Task objective
What is the number of lines in the data that hold the string "InstDMACopy"? Reply with that number only.

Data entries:
□ □ □ □ □ □ □

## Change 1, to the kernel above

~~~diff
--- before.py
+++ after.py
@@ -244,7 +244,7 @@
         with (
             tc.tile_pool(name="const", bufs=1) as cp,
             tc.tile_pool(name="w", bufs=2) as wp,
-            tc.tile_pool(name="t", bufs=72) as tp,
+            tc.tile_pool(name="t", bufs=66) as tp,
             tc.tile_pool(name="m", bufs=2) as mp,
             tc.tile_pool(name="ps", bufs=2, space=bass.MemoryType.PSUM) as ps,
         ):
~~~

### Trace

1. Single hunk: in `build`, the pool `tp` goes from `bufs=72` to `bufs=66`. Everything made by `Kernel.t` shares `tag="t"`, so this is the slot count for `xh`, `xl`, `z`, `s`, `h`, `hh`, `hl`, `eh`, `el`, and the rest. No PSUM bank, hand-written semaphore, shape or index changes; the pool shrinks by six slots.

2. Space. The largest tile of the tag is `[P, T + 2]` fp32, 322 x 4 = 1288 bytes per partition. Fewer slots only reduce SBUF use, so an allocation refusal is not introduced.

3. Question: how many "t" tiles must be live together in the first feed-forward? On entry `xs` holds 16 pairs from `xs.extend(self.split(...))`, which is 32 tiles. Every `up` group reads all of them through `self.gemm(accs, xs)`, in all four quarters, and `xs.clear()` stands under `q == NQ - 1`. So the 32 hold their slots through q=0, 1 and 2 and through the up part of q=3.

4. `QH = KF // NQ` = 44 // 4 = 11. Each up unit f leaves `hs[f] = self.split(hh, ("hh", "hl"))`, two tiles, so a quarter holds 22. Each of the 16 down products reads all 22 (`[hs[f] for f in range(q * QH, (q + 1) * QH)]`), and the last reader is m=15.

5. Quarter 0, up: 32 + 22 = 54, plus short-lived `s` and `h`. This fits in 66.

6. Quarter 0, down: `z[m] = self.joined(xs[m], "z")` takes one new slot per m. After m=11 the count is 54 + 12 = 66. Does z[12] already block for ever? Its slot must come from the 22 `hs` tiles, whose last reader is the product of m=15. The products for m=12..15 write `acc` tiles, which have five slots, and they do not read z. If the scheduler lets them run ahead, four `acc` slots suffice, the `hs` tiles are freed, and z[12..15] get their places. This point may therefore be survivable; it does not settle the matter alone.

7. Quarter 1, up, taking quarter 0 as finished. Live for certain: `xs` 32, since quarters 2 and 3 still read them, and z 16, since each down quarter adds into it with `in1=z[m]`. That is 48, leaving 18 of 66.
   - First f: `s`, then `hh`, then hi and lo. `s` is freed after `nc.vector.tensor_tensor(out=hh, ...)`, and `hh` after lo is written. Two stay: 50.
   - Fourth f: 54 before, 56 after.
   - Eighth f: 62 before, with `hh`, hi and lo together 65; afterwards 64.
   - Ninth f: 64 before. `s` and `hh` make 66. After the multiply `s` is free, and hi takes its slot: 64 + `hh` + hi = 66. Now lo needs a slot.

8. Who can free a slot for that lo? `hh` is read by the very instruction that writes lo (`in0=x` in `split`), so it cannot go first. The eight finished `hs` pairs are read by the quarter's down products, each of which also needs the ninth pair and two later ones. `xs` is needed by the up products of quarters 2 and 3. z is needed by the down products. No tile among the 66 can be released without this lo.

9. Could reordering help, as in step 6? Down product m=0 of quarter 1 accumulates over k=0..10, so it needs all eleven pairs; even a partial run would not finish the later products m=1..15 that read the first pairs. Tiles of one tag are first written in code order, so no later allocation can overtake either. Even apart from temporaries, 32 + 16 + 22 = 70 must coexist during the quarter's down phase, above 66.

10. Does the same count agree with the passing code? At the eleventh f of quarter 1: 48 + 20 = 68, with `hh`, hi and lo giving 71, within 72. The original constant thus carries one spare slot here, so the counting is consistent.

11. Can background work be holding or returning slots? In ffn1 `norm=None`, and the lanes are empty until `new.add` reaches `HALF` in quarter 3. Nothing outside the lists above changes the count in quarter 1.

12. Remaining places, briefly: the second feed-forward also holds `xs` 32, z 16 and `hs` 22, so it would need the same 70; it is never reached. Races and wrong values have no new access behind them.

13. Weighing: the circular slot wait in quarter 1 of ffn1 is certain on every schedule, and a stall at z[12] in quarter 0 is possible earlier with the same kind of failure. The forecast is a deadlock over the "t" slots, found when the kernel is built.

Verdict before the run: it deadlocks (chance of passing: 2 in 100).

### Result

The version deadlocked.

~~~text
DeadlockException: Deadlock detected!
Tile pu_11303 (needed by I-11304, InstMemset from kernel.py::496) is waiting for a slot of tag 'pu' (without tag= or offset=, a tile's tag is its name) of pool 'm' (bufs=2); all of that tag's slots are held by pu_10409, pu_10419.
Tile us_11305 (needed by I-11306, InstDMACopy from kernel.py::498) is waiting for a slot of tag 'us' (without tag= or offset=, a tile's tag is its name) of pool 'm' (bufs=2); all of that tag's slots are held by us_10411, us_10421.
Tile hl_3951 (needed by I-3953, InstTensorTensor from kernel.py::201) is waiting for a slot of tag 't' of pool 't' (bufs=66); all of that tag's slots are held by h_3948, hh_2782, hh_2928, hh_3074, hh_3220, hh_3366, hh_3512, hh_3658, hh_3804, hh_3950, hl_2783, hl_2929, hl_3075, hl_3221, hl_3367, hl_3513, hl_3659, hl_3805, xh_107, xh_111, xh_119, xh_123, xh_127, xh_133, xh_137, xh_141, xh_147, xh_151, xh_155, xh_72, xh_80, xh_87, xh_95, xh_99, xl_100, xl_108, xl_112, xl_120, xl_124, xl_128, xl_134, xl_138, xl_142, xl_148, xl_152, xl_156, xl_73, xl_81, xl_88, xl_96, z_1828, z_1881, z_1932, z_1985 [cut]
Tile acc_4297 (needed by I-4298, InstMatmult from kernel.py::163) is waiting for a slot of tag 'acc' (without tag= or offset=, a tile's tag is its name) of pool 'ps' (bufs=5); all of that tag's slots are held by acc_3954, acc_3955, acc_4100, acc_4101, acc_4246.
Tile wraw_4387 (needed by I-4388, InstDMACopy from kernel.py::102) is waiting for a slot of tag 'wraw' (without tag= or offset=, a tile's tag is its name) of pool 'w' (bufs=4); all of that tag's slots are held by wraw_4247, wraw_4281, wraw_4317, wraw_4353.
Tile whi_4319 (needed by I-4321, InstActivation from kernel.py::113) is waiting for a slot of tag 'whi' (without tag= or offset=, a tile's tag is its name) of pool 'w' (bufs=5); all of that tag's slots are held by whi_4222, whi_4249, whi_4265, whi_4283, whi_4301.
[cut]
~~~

□ □ □ □ □ □ □

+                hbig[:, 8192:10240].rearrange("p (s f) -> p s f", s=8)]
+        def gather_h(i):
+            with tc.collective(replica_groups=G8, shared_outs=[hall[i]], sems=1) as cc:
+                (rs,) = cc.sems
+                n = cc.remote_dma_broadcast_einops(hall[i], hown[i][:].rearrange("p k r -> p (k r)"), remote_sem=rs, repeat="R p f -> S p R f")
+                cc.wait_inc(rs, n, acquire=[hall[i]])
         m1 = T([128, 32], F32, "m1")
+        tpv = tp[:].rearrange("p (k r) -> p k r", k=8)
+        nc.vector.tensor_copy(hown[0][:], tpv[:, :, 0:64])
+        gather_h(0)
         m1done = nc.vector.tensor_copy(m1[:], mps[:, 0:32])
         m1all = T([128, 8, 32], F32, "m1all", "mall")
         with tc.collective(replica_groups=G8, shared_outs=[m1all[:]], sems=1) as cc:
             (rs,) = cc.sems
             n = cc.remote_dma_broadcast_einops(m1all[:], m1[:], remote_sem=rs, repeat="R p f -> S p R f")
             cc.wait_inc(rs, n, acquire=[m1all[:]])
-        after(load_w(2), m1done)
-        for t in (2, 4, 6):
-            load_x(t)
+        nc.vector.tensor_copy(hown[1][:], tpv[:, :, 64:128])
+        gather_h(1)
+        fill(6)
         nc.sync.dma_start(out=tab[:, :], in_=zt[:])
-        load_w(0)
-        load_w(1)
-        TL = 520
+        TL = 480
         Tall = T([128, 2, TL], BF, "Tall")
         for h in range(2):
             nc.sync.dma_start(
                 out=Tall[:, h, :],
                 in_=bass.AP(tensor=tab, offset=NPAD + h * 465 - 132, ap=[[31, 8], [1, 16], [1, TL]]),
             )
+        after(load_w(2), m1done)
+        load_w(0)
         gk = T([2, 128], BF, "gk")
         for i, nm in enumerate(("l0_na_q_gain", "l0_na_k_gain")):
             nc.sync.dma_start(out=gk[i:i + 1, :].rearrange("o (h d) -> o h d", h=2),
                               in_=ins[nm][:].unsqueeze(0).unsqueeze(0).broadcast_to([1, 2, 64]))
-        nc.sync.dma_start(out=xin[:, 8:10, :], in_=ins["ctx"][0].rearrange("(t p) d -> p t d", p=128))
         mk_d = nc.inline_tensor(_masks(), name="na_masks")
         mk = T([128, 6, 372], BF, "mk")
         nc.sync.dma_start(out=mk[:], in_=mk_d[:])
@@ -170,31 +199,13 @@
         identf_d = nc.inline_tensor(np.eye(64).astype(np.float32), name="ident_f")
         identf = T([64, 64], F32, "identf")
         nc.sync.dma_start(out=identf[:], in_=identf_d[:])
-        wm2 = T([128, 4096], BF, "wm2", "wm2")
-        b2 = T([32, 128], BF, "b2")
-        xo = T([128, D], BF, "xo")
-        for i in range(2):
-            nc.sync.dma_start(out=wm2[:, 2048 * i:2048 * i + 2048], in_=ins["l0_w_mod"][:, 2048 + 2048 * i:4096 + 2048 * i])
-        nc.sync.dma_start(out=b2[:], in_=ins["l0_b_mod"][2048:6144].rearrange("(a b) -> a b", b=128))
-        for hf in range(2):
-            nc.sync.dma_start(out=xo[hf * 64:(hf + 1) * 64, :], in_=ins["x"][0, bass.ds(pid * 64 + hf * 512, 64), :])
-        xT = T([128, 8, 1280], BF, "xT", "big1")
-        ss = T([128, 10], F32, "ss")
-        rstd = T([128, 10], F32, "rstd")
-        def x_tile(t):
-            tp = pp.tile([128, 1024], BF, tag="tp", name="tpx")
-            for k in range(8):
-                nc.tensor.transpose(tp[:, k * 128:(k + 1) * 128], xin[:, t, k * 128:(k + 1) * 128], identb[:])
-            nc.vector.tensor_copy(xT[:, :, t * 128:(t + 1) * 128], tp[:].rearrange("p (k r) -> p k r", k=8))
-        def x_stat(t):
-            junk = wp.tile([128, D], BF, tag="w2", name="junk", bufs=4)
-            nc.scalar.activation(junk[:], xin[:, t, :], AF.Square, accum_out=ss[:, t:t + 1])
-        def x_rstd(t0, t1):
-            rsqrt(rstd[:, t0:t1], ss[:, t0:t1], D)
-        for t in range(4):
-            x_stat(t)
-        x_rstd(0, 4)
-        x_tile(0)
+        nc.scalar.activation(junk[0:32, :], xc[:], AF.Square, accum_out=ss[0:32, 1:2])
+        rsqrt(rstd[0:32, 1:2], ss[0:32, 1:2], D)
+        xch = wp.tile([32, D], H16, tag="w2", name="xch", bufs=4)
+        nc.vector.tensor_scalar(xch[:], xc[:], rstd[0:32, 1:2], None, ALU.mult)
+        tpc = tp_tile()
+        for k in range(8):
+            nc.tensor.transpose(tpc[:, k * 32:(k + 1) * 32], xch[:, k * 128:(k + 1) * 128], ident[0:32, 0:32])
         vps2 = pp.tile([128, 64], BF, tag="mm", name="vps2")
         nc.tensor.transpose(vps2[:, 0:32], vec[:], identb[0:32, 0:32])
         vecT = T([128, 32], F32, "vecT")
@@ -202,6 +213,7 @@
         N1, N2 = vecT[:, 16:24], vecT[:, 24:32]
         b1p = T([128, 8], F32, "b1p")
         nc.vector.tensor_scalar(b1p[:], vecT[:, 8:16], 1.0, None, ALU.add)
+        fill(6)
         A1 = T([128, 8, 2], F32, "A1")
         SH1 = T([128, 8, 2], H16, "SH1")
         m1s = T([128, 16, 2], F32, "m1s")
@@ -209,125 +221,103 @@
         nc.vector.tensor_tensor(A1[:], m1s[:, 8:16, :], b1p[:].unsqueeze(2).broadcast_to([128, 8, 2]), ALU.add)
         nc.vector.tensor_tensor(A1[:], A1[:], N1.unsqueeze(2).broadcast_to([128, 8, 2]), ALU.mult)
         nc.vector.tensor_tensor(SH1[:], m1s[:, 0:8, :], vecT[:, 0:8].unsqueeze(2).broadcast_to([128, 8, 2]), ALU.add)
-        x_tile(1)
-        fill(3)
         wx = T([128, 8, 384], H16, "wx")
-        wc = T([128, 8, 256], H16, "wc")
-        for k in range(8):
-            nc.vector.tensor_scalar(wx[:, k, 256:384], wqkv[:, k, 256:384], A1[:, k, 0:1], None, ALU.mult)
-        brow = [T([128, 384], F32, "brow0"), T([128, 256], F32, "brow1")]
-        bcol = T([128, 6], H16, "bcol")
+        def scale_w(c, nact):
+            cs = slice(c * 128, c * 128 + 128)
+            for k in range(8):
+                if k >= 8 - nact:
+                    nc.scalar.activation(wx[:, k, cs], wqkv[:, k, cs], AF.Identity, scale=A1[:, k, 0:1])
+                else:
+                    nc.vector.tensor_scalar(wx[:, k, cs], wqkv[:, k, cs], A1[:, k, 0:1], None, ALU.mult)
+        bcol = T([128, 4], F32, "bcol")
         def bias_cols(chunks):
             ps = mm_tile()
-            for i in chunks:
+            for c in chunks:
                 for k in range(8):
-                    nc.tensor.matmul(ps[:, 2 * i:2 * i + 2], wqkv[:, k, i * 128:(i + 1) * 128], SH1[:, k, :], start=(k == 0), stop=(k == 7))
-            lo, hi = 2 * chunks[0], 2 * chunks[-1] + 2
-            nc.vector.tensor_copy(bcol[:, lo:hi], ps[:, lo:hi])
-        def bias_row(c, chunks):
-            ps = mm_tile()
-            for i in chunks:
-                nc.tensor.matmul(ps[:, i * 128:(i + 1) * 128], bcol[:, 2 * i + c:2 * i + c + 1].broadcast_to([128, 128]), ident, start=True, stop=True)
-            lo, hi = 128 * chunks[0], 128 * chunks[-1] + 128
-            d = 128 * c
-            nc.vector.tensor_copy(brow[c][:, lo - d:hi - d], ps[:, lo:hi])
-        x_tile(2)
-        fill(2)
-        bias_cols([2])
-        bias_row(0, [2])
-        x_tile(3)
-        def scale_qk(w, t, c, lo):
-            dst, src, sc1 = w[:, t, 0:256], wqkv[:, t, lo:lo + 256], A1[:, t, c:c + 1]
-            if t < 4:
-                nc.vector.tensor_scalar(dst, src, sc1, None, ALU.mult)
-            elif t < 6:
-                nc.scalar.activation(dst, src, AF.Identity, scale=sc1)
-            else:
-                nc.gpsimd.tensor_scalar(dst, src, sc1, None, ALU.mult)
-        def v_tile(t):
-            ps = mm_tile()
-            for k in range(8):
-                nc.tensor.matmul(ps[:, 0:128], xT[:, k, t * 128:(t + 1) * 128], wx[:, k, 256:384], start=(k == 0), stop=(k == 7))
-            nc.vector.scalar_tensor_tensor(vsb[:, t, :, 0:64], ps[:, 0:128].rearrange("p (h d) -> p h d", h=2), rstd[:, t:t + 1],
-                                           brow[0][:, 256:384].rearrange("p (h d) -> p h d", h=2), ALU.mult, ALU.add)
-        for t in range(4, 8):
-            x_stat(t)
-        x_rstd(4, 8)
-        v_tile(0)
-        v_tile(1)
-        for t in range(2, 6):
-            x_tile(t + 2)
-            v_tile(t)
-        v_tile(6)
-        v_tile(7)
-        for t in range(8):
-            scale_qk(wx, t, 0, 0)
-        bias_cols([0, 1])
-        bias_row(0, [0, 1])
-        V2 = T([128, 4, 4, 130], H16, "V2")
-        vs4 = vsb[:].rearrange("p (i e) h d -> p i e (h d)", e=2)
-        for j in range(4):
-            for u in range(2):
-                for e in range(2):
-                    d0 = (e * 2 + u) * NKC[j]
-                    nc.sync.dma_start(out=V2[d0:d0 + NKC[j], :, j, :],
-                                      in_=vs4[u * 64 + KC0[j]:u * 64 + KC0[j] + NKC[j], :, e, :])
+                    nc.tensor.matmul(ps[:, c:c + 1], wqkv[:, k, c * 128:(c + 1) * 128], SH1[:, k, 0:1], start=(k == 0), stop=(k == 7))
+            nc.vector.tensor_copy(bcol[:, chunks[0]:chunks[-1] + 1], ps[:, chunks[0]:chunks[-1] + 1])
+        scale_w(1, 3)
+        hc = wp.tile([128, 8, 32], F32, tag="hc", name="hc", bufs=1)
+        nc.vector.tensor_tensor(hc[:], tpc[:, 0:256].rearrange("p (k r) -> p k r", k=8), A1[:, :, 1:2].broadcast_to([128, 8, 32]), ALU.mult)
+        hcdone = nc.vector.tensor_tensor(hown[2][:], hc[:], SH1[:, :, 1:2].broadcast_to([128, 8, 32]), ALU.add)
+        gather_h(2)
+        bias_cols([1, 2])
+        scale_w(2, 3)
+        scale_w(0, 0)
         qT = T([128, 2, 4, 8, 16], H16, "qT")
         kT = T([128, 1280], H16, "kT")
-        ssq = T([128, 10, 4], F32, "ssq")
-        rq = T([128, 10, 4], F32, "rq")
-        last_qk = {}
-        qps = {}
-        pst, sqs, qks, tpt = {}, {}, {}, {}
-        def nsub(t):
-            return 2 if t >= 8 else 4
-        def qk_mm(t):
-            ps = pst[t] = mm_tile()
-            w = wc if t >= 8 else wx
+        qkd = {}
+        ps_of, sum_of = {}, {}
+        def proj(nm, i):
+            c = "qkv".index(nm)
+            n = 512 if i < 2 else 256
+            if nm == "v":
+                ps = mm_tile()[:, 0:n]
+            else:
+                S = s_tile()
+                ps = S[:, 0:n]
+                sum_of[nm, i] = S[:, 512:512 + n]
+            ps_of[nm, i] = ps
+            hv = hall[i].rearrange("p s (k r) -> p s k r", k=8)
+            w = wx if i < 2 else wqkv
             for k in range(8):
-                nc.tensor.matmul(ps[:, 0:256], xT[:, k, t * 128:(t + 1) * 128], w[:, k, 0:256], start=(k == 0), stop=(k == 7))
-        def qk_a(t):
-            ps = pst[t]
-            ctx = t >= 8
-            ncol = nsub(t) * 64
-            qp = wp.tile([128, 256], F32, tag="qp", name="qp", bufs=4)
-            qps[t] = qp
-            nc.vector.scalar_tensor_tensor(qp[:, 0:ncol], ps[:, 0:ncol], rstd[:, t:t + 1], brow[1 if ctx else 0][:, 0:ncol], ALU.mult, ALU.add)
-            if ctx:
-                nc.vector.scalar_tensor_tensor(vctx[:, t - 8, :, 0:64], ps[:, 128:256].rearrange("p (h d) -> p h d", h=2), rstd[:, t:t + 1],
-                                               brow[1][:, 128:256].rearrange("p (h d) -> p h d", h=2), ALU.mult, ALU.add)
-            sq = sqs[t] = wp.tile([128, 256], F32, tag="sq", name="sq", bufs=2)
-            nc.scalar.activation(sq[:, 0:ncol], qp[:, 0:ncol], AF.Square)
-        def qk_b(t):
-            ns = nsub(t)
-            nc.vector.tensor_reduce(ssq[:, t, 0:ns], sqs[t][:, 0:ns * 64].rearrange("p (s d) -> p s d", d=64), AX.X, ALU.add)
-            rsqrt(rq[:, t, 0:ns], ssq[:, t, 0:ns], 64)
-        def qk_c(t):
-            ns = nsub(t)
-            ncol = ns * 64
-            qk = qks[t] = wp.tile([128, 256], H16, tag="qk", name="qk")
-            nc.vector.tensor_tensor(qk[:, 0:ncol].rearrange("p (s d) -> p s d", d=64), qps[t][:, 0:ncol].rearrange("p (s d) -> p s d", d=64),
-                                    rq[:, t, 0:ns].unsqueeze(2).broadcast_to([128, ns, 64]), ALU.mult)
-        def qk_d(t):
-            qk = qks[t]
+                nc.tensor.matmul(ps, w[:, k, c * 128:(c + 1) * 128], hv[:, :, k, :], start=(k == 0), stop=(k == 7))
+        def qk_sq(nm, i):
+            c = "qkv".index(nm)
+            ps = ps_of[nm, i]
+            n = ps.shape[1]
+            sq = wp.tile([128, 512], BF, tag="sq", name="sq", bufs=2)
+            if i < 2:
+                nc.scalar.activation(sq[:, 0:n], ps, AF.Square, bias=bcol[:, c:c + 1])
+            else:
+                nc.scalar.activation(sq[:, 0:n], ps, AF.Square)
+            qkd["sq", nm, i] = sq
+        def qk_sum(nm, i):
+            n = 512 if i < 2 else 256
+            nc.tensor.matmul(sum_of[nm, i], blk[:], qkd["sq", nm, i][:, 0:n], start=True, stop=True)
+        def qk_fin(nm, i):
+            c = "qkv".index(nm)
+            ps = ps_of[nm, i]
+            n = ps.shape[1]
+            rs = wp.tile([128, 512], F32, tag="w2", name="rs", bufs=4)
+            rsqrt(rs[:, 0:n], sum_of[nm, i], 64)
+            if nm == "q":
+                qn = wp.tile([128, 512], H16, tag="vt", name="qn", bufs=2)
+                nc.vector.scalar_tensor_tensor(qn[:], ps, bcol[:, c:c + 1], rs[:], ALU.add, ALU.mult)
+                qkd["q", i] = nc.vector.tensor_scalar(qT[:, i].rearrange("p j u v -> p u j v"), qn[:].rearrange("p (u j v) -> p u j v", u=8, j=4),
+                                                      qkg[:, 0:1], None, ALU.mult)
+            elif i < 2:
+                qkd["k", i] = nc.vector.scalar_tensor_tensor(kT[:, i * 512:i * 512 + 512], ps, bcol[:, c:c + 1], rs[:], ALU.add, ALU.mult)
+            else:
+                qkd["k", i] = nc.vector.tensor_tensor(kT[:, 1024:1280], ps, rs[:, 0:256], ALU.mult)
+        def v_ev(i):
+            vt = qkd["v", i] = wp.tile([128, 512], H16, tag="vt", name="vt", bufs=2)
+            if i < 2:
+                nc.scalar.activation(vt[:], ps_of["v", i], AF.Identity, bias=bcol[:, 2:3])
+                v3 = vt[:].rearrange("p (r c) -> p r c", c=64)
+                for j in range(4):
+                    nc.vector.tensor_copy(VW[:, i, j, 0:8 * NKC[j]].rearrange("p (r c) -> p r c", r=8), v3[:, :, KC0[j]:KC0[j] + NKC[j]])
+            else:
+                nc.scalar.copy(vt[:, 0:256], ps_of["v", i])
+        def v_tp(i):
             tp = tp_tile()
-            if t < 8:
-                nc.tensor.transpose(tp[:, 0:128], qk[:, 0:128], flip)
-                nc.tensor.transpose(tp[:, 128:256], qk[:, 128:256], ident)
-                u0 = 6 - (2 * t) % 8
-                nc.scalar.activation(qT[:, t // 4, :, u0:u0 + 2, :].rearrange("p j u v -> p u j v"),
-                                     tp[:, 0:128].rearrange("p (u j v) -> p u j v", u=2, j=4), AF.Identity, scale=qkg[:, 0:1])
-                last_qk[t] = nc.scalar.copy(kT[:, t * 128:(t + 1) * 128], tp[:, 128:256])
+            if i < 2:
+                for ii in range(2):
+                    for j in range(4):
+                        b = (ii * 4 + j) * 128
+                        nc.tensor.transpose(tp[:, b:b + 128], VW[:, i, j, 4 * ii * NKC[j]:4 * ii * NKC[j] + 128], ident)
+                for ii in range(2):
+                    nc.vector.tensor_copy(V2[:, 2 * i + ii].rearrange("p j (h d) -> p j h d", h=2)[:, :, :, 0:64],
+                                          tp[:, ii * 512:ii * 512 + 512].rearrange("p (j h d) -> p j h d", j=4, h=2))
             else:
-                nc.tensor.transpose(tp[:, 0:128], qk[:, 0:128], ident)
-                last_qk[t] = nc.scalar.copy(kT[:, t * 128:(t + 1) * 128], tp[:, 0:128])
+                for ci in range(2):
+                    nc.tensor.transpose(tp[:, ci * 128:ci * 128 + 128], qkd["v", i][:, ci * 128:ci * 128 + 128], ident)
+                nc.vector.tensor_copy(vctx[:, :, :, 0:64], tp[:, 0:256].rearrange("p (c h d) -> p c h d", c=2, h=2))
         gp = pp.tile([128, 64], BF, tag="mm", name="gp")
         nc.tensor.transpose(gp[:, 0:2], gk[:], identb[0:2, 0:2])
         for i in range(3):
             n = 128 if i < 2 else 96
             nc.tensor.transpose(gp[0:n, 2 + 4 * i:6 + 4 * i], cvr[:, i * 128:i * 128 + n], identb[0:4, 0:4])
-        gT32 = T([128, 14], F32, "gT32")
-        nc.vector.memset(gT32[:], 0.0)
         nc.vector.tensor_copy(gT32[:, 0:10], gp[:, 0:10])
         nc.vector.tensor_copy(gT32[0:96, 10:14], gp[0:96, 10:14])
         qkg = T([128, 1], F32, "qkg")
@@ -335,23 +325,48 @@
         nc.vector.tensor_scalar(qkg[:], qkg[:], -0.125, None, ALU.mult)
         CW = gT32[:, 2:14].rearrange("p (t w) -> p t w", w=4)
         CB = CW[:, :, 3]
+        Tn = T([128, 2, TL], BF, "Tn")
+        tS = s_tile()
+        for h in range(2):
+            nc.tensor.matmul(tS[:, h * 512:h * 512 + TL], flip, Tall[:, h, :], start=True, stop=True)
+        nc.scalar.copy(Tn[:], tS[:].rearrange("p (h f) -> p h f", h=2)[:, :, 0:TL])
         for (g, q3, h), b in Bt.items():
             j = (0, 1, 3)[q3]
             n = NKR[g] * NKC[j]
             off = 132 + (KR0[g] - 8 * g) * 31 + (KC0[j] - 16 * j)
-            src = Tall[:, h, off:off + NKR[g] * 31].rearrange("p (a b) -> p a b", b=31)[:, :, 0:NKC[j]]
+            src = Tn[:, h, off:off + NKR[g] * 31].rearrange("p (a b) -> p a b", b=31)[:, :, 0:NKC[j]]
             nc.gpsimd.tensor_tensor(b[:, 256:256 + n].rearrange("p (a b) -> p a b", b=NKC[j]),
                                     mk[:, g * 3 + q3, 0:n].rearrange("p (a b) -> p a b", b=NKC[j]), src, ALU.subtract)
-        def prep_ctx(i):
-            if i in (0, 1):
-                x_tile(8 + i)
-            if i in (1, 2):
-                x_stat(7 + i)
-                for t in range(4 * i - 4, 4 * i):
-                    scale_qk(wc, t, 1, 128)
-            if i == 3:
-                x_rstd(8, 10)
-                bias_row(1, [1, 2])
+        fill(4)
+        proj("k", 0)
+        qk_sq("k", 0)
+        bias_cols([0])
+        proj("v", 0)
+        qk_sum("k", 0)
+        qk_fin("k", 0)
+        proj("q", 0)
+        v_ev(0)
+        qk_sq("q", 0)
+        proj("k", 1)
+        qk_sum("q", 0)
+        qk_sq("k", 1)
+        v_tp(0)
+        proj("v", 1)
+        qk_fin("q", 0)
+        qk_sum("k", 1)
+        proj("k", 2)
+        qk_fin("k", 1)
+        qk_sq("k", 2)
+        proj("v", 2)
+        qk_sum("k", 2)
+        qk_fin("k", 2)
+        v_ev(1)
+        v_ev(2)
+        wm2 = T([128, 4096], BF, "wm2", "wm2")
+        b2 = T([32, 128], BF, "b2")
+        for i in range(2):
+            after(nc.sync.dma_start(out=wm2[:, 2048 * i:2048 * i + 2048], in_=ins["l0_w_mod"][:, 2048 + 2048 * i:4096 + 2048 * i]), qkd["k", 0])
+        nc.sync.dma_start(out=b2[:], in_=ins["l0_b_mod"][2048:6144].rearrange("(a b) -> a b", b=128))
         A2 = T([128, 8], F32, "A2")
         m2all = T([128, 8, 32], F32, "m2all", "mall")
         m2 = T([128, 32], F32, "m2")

□ □ □ □ □ □ □

Answer for the task
2